Records from a data collection

★ ★ ★ ★ ★ ★ ★

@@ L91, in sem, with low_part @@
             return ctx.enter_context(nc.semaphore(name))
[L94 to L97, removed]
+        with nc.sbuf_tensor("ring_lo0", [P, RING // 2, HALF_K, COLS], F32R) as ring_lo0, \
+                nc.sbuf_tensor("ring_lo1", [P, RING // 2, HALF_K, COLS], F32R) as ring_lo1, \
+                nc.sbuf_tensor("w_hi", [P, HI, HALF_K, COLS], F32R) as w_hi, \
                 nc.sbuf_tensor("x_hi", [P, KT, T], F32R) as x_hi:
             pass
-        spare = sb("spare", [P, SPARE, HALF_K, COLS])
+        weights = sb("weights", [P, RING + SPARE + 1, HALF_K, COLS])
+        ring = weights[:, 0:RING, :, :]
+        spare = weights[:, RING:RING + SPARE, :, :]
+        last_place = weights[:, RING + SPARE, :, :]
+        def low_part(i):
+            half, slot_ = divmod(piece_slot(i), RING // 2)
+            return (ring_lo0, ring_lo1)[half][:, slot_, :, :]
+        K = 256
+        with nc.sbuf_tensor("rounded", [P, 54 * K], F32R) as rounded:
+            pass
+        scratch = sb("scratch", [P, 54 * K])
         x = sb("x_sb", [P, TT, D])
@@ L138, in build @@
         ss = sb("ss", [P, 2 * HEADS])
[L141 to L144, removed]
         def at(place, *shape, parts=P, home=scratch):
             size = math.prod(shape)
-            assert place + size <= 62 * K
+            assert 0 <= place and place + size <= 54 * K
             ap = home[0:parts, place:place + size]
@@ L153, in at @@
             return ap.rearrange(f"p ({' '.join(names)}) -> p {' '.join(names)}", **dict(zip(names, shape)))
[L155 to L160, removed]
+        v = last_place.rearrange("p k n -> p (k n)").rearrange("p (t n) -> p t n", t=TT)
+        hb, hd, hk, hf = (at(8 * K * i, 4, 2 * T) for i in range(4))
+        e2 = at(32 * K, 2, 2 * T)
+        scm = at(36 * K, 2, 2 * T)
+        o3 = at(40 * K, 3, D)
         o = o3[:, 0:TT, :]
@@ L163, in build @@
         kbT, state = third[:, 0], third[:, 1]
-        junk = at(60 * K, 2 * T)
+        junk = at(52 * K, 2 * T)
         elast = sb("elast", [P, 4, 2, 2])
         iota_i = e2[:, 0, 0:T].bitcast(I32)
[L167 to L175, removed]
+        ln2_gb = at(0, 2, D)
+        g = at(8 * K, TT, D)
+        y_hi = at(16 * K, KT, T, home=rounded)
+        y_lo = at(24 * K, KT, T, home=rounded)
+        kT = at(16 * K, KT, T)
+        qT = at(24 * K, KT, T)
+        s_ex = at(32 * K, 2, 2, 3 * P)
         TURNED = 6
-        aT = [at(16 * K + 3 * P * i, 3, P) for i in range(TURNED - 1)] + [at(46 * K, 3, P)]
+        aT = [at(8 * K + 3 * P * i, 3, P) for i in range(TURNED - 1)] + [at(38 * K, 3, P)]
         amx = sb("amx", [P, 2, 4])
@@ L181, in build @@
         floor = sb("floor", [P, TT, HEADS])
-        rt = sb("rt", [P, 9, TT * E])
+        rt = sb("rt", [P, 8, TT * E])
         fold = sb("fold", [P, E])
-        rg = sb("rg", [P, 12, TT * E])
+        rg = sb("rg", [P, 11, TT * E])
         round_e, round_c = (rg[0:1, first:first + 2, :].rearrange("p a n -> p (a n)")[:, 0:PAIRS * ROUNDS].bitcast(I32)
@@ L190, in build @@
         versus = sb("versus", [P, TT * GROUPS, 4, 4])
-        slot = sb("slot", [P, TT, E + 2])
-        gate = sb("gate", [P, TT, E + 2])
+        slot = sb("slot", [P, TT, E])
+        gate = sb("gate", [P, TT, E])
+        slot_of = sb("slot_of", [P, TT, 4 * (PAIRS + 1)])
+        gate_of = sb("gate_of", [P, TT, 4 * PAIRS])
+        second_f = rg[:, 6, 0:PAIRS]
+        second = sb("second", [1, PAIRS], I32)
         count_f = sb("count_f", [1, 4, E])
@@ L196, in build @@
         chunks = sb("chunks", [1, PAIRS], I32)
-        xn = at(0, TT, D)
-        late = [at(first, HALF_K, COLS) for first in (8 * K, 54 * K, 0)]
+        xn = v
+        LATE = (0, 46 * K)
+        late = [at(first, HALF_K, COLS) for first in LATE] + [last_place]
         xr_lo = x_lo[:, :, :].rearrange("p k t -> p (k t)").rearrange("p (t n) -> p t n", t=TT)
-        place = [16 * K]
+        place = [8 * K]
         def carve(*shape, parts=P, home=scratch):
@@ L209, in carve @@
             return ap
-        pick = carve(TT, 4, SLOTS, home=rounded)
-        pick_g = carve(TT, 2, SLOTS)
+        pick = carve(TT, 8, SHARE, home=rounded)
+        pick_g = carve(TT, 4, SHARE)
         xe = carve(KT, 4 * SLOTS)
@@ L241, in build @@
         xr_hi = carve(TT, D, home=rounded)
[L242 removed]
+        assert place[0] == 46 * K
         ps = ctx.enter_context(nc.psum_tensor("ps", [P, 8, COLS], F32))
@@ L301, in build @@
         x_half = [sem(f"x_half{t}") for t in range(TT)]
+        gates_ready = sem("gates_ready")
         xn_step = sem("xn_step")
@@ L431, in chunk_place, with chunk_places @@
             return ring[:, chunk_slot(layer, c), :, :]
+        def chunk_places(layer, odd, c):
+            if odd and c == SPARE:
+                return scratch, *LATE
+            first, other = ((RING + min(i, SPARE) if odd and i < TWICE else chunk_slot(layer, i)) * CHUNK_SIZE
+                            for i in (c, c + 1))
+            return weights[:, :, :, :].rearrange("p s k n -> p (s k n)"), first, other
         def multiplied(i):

★ ★ ★ ★ ★ ★ ★

> EXERCISE DETAILS:
When you reach this point, go back and write out each record above exactly.

> RESPONSE FOR THIS EXERCISE:
@@ L91, in sem, with low_part @@
             return ctx.enter_context(nc.semaphore(name))
[L94 to L97, removed]
+        with nc.sbuf_tensor("ring_lo0", [P, RING // 2, HALF_K, COLS], F32R) as ring_lo0, \
+                nc.sbuf_tensor("ring_lo1", [P, RING // 2, HALF_K, COLS], F32R) as ring_lo1, \
+                nc.sbuf_tensor("w_hi", [P, HI, HALF_K, COLS], F32R) as w_hi, \
                 nc.sbuf_tensor("x_hi", [P, KT, T], F32R) as x_hi:
             pass
-        spare = sb("spare", [P, SPARE, HALF_K, COLS])
+        weights = sb("weights", [P, RING + SPARE + 1, HALF_K, COLS])
+        ring = weights[:, 0:RING, :, :]
+        spare = weights[:, RING:RING + SPARE, :, :]
+        last_place = weights[:, RING + SPARE, :, :]
+        def low_part(i):
+            half, slot_ = divmod(piece_slot(i), RING // 2)
+            return (ring_lo0, ring_lo1)[half][:, slot_, :, :]
+        K = 256
+        with nc.sbuf_tensor("rounded", [P, 54 * K], F32R) as rounded:
+            pass
+        scratch = sb("scratch", [P, 54 * K])
         x = sb("x_sb", [P, TT, D])
@@ L138, in build @@
         ss = sb("ss", [P, 2 * HEADS])
[L141 to L144, removed]
         def at(place, *shape, parts=P, home=scratch):
             size = math.prod(shape)
-            assert place + size <= 62 * K
+            assert 0 <= place and place + size <= 54 * K
             ap = home[0:parts, place:place + size]
@@ L153, in at @@
             return ap.rearrange(f"p ({' '.join(names)}) -> p {' '.join(names)}", **dict(zip(names, shape)))
[L155 to L160, removed]
+        v = last_place.rearrange("p k n -> p (k n)").rearrange("p (t n) -> p t n", t=TT)
+        hb, hd, hk, hf = (at(8 * K * i, 4, 2 * T) for i in range(4))
+        e2 = at(32 * K, 2, 2 * T)
+        scm = at(36 * K, 2, 2 * T)
+        o3 = at(40 * K, 3, D)
         o = o3[:, 0:TT, :]
@@ L163, in build @@
         kbT, state = third[:, 0], third[:, 1]
-        junk = at(60 * K, 2 * T)
+        junk = at(52 * K, 2 * T)
         elast = sb("elast", [P, 4, 2, 2])
         iota_i = e2[:, 0, 0:T].bitcast(I32)
[L167 to L175, removed]
+        ln2_gb = at(0, 2, D)
+        g = at(8 * K, TT, D)
+        y_hi = at(16 * K, KT, T, home=rounded)
+        y_lo = at(24 * K, KT, T, home=rounded)
+        kT = at(16 * K, KT, T)
+        qT = at(24 * K, KT, T)
+        s_ex = at(32 * K, 2, 2, 3 * P)
         TURNED = 6
-        aT = [at(16 * K + 3 * P * i, 3, P) for i in range(TURNED - 1)] + [at(46 * K, 3, P)]
+        aT = [at(8 * K + 3 * P * i, 3, P) for i in range(TURNED - 1)] + [at(38 * K, 3, P)]
         amx = sb("amx", [P, 2, 4])
@@ L181, in build @@
         floor = sb("floor", [P, TT, HEADS])
-        rt = sb("rt", [P, 9, TT * E])
+        rt = sb("rt", [P, 8, TT * E])
         fold = sb("fold", [P, E])
-        rg = sb("rg", [P, 12, TT * E])
+        rg = sb("rg", [P, 11, TT * E])
         round_e, round_c = (rg[0:1, first:first + 2, :].rearrange("p a n -> p (a n)")[:, 0:PAIRS * ROUNDS].bitcast(I32)
@@ L190, in build @@
         versus = sb("versus", [P, TT * GROUPS, 4, 4])
-        slot = sb("slot", [P, TT, E + 2])
-        gate = sb("gate", [P, TT, E + 2])
+        slot = sb("slot", [P, TT, E])
+        gate = sb("gate", [P, TT, E])
+        slot_of = sb("slot_of", [P, TT, 4 * (PAIRS + 1)])
+        gate_of = sb("gate_of", [P, TT, 4 * PAIRS])
+        second_f = rg[:, 6, 0:PAIRS]
+        second = sb("second", [1, PAIRS], I32)
         count_f = sb("count_f", [1, 4, E])
@@ L196, in build @@
         chunks = sb("chunks", [1, PAIRS], I32)
-        xn = at(0, TT, D)
-        late = [at(first, HALF_K, COLS) for first in (8 * K, 54 * K, 0)]
+        xn = v
+        LATE = (0, 46 * K)
+        late = [at(first, HALF_K, COLS) for first in LATE] + [last_place]
         xr_lo = x_lo[:, :, :].rearrange("p k t -> p (k t)").rearrange("p (t n) -> p t n", t=TT)
-        place = [16 * K]
+        place = [8 * K]
         def carve(*shape, parts=P, home=scratch):
@@ L209, in carve @@
             return ap
-        pick = carve(TT, 4, SLOTS, home=rounded)
-        pick_g = carve(TT, 2, SLOTS)
+        pick = carve(TT, 8, SHARE, home=rounded)
+        pick_g = carve(TT, 4, SHARE)
         xe = carve(KT, 4 * SLOTS)
@@ L241, in build @@
         xr_hi = carve(TT, D, home=rounded)
[L242 removed]
+        assert place[0] == 46 * K
         ps = ctx.enter_context(nc.psum_tensor("ps", [P, 8, COLS], F32))
@@ L301, in build @@
         x_half = [sem(f"x_half{t}") for t in range(TT)]
+        gates_ready = sem("gates_ready")
         xn_step = sem("xn_step")
@@ L431, in chunk_place, with chunk_places @@
             return ring[:, chunk_slot(layer, c), :, :]
+        def chunk_places(layer, odd, c):
+            if odd and c == SPARE:
+                return scratch, *LATE
+            first, other = ((RING + min(i, SPARE) if odd and i < TWICE else chunk_slot(layer, i)) * CHUNK_SIZE
+                            for i in (c, c + 1))
+            return weights[:, :, :, :].rearrange("p s k n -> p (s k n)"), first, other
         def multiplied(i):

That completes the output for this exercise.